● **WHAT NEEDS TO BE DONE**: The lines from the one with "A busy TensorE" through the last line below are to be copied exactly; no other lines are to be returned.

-- MATERIAL SUPPLIED follows --

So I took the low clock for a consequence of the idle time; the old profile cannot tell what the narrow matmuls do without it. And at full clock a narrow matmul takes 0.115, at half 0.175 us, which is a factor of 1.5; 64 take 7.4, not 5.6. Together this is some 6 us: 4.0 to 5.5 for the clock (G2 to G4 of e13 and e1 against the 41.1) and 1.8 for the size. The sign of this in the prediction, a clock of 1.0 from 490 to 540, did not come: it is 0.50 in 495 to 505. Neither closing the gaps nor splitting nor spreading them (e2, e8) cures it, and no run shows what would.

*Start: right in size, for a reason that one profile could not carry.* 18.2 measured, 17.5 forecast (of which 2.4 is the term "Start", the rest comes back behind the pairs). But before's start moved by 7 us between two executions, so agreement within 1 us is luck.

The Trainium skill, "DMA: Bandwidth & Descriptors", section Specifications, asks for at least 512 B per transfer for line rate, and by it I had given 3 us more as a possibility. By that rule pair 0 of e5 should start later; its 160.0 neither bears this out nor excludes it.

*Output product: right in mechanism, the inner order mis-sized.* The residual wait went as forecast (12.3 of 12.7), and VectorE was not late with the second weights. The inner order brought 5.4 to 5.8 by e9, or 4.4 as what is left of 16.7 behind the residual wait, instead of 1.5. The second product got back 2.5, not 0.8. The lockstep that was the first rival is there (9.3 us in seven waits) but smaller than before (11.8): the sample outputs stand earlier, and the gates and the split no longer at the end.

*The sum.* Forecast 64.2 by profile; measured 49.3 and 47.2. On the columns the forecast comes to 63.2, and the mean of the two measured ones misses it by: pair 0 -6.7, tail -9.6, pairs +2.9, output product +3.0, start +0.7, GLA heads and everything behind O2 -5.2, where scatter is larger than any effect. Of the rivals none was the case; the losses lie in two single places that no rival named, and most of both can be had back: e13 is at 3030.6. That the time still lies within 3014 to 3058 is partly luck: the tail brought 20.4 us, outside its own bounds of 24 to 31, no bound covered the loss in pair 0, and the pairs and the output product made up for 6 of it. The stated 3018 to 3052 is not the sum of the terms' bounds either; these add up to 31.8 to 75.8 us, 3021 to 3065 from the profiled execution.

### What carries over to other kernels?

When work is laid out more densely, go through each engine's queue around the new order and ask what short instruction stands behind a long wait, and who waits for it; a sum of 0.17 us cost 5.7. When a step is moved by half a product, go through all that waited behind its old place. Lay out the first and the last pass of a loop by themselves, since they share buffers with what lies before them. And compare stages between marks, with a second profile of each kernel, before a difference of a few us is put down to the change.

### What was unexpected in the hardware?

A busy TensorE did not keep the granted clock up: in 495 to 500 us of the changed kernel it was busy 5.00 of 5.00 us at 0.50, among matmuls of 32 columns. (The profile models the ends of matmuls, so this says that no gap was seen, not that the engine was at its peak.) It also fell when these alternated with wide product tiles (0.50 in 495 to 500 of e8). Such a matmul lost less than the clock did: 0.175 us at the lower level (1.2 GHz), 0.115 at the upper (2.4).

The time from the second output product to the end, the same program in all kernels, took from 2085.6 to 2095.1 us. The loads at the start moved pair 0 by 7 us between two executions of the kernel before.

-- MATERIAL SUPPLIED concluded --

● **EXERCISE RESULT**:
A busy TensorE did not keep the granted clock up: in 495 to 500 us of the changed kernel it was busy 5.00 of 5.00 us at 0.50, among matmuls of 32 columns. (The profile models the ends of matmuls, so this says that no gap was seen, not that the engine was at its peak.) It also fell when these alternated with wide product tiles (0.50 in 495 to 500 of e8). Such a matmul lost less than the clock did: 0.175 us at the lower level (1.2 GHz), 0.115 at the upper (2.4).

The time from the second output product to the end, the same program in all kernels, took from 2085.6 to 2095.1 us. The loads at the start moved pair 0 by 7 us between two executions of the kernel before.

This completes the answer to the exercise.